- **Provided records**:
----

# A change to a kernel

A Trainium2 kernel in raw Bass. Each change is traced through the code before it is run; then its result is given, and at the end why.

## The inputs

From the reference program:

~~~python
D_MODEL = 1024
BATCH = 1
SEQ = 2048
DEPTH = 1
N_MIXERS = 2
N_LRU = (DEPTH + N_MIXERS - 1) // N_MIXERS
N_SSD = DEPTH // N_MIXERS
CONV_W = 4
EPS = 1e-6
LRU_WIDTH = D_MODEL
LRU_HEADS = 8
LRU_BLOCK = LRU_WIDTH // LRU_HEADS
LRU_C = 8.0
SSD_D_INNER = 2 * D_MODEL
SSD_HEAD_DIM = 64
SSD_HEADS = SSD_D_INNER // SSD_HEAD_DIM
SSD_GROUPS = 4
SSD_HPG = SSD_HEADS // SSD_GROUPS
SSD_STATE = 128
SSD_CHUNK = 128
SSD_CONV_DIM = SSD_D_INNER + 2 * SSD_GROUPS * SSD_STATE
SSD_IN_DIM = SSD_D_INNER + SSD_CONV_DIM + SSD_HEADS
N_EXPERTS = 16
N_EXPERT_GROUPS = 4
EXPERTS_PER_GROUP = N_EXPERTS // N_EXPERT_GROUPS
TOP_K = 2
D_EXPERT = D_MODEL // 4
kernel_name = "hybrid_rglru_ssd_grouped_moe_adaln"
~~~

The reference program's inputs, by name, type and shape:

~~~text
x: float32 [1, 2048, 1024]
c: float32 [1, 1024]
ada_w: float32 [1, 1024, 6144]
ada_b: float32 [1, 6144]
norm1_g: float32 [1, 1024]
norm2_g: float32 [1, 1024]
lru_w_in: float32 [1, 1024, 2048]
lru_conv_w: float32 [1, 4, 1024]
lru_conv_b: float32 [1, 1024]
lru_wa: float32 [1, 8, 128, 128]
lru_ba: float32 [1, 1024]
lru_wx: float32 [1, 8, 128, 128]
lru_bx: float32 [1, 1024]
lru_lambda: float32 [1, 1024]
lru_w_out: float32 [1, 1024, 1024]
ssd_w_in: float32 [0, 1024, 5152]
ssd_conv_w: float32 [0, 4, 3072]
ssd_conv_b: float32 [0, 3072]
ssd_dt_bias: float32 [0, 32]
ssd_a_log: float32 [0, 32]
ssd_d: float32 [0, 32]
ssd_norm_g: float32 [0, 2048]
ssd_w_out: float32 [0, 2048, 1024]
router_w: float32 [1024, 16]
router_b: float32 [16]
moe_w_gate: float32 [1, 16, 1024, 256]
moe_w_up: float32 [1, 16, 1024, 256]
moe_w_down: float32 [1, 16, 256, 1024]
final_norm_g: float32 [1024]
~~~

----

- **Instructions for the task**: Extract from the records above the lines from the one containing "## The inputs" to the one containing "SSD_HEADS = SSD_D_INNER // SSD_HEAD_DIM", both lines included, exactly as they appear and with nothing else.

- **Completed task**:
## The inputs

From the reference program:

~~~python
D_MODEL = 1024
BATCH = 1
SEQ = 2048
DEPTH = 1
N_MIXERS = 2
N_LRU = (DEPTH + N_MIXERS - 1) // N_MIXERS
N_SSD = DEPTH // N_MIXERS
CONV_W = 4
EPS = 1e-6
LRU_WIDTH = D_MODEL
LRU_HEADS = 8
LRU_BLOCK = LRU_WIDTH // LRU_HEADS
LRU_C = 8.0
SSD_D_INNER = 2 * D_MODEL
SSD_HEAD_DIM = 64
SSD_HEADS = SSD_D_INNER // SSD_HEAD_DIM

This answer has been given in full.